Saved data entries:
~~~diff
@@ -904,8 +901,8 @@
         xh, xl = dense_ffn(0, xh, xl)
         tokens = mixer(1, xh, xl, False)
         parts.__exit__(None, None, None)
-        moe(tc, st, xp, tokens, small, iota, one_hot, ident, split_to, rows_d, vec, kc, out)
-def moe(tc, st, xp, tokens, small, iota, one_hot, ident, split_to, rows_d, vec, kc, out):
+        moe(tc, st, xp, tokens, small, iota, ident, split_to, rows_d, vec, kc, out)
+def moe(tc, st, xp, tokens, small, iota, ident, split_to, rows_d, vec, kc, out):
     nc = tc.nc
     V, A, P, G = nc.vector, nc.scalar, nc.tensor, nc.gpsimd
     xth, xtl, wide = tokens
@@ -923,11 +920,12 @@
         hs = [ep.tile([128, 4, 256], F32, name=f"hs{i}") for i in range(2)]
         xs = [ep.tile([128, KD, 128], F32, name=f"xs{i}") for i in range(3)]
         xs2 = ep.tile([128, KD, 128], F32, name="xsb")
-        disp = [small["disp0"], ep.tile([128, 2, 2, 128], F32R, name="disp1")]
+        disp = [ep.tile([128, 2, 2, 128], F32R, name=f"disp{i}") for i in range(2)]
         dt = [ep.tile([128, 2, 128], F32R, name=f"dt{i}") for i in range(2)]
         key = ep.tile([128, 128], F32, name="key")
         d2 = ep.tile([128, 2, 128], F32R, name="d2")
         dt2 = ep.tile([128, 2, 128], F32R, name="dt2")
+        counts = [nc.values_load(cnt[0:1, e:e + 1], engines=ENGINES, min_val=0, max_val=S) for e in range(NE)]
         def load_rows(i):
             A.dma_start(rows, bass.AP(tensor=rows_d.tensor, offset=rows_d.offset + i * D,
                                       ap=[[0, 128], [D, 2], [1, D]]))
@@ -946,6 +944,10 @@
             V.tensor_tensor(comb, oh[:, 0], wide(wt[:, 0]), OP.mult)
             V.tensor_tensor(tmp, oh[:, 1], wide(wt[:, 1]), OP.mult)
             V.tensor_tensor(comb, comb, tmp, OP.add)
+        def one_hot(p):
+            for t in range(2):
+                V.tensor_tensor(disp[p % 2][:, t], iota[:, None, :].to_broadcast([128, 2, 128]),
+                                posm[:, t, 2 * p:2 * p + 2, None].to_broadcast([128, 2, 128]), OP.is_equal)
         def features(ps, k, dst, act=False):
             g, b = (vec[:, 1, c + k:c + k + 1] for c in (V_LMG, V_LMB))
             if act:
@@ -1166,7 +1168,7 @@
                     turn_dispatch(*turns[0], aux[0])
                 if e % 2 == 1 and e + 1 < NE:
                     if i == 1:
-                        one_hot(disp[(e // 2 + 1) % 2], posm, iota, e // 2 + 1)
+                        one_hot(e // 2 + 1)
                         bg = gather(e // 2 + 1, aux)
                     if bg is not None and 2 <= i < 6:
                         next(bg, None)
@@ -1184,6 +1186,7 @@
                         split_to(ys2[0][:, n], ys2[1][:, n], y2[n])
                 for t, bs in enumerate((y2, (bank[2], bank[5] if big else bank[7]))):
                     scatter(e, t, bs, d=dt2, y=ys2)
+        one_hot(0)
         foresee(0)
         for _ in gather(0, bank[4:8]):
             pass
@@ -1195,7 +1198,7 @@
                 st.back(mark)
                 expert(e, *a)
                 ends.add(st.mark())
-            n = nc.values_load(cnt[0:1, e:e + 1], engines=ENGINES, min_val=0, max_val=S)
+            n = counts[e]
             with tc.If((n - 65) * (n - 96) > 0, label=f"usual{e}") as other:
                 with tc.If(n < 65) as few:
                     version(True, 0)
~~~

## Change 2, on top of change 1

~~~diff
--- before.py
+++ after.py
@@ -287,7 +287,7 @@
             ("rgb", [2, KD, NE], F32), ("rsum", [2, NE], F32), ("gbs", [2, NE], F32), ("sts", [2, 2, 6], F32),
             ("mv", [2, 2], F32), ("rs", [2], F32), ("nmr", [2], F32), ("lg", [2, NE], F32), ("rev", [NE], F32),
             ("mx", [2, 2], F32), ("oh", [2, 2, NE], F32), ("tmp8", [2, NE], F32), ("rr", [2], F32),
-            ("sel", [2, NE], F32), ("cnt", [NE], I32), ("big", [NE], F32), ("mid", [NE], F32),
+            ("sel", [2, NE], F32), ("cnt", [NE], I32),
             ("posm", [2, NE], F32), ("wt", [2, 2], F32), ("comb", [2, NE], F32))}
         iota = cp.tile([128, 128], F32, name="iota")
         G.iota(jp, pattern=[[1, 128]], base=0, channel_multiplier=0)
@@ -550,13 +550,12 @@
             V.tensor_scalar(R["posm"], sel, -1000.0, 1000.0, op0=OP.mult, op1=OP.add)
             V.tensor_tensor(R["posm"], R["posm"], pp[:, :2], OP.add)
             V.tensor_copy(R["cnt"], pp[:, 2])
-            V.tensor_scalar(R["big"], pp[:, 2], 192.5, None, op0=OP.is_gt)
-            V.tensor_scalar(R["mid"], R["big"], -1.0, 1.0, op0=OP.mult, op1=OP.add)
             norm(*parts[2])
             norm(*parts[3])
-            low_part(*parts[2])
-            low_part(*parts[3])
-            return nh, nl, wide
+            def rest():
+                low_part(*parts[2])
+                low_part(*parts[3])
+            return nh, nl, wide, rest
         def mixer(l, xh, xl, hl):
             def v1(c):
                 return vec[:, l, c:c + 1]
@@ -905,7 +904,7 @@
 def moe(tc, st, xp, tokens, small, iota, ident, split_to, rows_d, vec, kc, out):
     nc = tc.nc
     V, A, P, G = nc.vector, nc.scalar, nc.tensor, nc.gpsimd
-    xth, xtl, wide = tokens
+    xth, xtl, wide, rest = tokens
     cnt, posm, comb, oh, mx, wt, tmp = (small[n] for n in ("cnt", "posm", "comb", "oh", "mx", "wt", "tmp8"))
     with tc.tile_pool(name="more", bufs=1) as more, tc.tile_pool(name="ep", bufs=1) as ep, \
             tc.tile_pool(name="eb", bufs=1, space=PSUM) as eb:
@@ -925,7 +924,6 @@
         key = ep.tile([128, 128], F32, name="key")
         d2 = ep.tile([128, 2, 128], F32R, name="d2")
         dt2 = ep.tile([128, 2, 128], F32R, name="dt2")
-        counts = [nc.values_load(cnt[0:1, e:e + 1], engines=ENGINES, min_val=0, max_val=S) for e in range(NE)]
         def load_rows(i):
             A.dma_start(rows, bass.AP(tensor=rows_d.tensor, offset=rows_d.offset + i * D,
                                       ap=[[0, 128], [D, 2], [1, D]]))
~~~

**Directions for this task**
Go through the data, and copy each line in which the word "bufs" appears.

**Task response**
     with tc.tile_pool(name="more", bufs=1) as more, tc.tile_pool(name="ep", bufs=1) as ep, \
             tc.tile_pool(name="eb", bufs=1, space=PSUM) as eb:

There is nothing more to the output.